Segment Start: The data

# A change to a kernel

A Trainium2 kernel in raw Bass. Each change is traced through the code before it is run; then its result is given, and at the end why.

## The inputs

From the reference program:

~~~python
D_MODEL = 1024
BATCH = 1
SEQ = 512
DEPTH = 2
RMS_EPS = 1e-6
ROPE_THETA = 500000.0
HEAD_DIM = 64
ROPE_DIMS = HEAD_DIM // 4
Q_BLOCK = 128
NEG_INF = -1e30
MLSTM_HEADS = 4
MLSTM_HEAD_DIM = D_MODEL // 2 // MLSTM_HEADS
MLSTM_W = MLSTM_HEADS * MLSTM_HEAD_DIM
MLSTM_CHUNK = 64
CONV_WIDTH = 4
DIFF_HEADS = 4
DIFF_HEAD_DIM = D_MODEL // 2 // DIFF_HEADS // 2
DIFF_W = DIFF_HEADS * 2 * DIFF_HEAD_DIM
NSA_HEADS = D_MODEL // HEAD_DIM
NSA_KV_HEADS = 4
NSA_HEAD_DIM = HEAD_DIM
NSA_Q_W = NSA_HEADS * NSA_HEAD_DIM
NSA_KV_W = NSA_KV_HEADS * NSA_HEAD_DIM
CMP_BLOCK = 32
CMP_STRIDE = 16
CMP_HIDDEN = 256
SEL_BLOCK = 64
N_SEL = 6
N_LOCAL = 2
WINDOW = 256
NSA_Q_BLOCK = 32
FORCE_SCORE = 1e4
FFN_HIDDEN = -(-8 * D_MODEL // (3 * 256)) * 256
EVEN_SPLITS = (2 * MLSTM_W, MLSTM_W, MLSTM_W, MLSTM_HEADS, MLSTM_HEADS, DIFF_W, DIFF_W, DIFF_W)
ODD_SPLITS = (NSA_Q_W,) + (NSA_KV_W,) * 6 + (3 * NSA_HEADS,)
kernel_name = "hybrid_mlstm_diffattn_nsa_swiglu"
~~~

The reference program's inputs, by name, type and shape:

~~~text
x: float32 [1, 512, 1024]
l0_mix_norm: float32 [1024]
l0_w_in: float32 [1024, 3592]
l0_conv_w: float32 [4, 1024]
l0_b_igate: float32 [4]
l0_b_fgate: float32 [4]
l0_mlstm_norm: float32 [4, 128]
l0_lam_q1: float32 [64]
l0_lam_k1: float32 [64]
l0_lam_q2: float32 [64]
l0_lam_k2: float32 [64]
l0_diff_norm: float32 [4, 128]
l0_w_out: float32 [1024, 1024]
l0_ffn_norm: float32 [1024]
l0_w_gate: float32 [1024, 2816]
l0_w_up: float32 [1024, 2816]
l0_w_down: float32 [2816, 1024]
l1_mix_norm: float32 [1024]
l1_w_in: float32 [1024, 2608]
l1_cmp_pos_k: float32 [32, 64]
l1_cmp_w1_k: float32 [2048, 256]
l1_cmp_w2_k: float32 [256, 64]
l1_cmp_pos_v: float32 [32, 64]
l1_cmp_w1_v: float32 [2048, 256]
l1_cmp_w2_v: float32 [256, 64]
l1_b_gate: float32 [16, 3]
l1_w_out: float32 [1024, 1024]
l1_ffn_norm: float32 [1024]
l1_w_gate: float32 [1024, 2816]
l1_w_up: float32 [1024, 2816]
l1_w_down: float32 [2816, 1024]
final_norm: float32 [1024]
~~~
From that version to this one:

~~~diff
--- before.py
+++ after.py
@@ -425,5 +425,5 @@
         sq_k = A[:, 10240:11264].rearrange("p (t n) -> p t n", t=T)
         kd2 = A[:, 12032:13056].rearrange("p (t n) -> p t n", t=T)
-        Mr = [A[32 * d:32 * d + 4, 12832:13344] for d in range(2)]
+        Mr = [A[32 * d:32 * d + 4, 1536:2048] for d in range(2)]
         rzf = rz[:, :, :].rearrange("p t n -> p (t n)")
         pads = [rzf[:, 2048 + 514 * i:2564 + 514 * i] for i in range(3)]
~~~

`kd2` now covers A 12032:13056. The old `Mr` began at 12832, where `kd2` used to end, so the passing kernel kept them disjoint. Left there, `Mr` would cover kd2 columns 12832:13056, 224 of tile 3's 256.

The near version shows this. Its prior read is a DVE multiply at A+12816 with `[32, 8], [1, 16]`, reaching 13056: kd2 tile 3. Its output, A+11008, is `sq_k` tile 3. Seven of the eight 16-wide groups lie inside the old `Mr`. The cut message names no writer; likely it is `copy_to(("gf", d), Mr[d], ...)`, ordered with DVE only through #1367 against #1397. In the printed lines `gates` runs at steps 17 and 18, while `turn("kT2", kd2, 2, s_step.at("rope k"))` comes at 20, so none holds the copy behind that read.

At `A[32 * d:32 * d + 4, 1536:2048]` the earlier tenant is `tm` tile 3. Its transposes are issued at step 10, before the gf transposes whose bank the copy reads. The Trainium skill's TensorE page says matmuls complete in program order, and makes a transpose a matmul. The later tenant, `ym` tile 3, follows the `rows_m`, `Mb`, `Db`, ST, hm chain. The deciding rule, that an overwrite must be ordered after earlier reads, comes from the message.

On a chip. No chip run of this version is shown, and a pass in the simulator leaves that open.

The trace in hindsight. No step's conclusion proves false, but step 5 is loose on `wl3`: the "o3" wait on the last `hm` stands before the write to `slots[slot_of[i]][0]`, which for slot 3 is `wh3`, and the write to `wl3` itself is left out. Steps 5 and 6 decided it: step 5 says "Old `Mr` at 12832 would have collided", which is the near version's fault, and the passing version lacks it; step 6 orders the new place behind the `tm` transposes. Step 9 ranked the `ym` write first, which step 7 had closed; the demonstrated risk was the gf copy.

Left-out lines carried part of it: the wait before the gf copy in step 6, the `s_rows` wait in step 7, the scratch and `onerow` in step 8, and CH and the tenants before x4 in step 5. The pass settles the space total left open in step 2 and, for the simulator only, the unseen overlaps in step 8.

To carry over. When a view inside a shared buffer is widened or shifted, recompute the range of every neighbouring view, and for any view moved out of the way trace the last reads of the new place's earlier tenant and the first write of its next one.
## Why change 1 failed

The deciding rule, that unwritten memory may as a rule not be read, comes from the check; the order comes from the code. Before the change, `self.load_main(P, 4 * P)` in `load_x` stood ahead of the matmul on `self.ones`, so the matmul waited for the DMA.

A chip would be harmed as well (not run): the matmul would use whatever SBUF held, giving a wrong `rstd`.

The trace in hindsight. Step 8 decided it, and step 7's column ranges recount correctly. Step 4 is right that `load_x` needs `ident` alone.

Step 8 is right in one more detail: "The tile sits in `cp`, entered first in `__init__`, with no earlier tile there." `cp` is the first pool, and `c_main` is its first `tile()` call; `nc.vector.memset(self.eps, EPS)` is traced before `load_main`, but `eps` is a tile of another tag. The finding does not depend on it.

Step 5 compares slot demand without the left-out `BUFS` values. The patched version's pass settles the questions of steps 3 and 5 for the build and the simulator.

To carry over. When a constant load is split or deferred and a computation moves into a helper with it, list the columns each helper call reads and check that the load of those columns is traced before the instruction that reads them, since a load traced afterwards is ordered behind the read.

Segment End: The data

--- Your goal ---
The line with "l1_w_up: float32 [1024, 2816]" is the last to include; transcribe exactly every line from the top of the material above down to it.

--- Answer for the task ---
# A change to a kernel

A Trainium2 kernel in raw Bass. Each change is traced through the code before it is run; then its result is given, and at the end why.

## The inputs

From the reference program:

~~~python
D_MODEL = 1024
BATCH = 1
SEQ = 512
DEPTH = 2
RMS_EPS = 1e-6
ROPE_THETA = 500000.0
HEAD_DIM = 64
ROPE_DIMS = HEAD_DIM // 4
Q_BLOCK = 128
NEG_INF = -1e30
MLSTM_HEADS = 4
MLSTM_HEAD_DIM = D_MODEL // 2 // MLSTM_HEADS
MLSTM_W = MLSTM_HEADS * MLSTM_HEAD_DIM
MLSTM_CHUNK = 64
CONV_WIDTH = 4
DIFF_HEADS = 4
DIFF_HEAD_DIM = D_MODEL // 2 // DIFF_HEADS // 2
DIFF_W = DIFF_HEADS * 2 * DIFF_HEAD_DIM
NSA_HEADS = D_MODEL // HEAD_DIM
NSA_KV_HEADS = 4
NSA_HEAD_DIM = HEAD_DIM
NSA_Q_W = NSA_HEADS * NSA_HEAD_DIM
NSA_KV_W = NSA_KV_HEADS * NSA_HEAD_DIM
CMP_BLOCK = 32
CMP_STRIDE = 16
CMP_HIDDEN = 256
SEL_BLOCK = 64
N_SEL = 6
N_LOCAL = 2
WINDOW = 256
NSA_Q_BLOCK = 32
FORCE_SCORE = 1e4
FFN_HIDDEN = -(-8 * D_MODEL // (3 * 256)) * 256
EVEN_SPLITS = (2 * MLSTM_W, MLSTM_W, MLSTM_W, MLSTM_HEADS, MLSTM_HEADS, DIFF_W, DIFF_W, DIFF_W)
ODD_SPLITS = (NSA_Q_W,) + (NSA_KV_W,) * 6 + (3 * NSA_HEADS,)
kernel_name = "hybrid_mlstm_diffattn_nsa_swiglu"
~~~

The reference program's inputs, by name, type and shape:

~~~text
x: float32 [1, 512, 1024]
l0_mix_norm: float32 [1024]
l0_w_in: float32 [1024, 3592]
l0_conv_w: float32 [4, 1024]
l0_b_igate: float32 [4]
l0_b_fgate: float32 [4]
l0_mlstm_norm: float32 [4, 128]
l0_lam_q1: float32 [64]
l0_lam_k1: float32 [64]
l0_lam_q2: float32 [64]
l0_lam_k2: float32 [64]
l0_diff_norm: float32 [4, 128]
l0_w_out: float32 [1024, 1024]
l0_ffn_norm: float32 [1024]
l0_w_gate: float32 [1024, 2816]
l0_w_up: float32 [1024, 2816]
l0_w_down: float32 [2816, 1024]
l1_mix_norm: float32 [1024]
l1_w_in: float32 [1024, 2608]
l1_cmp_pos_k: float32 [32, 64]
l1_cmp_w1_k: float32 [2048, 256]
l1_cmp_w2_k: float32 [256, 64]
l1_cmp_pos_v: float32 [32, 64]
l1_cmp_w1_v: float32 [2048, 256]
l1_cmp_w2_v: float32 [256, 64]
l1_b_gate: float32 [16, 3]
l1_w_out: float32 [1024, 1024]
l1_ffn_norm: float32 [1024]
l1_w_gate: float32 [1024, 2816]
l1_w_up: float32 [1024, 2816]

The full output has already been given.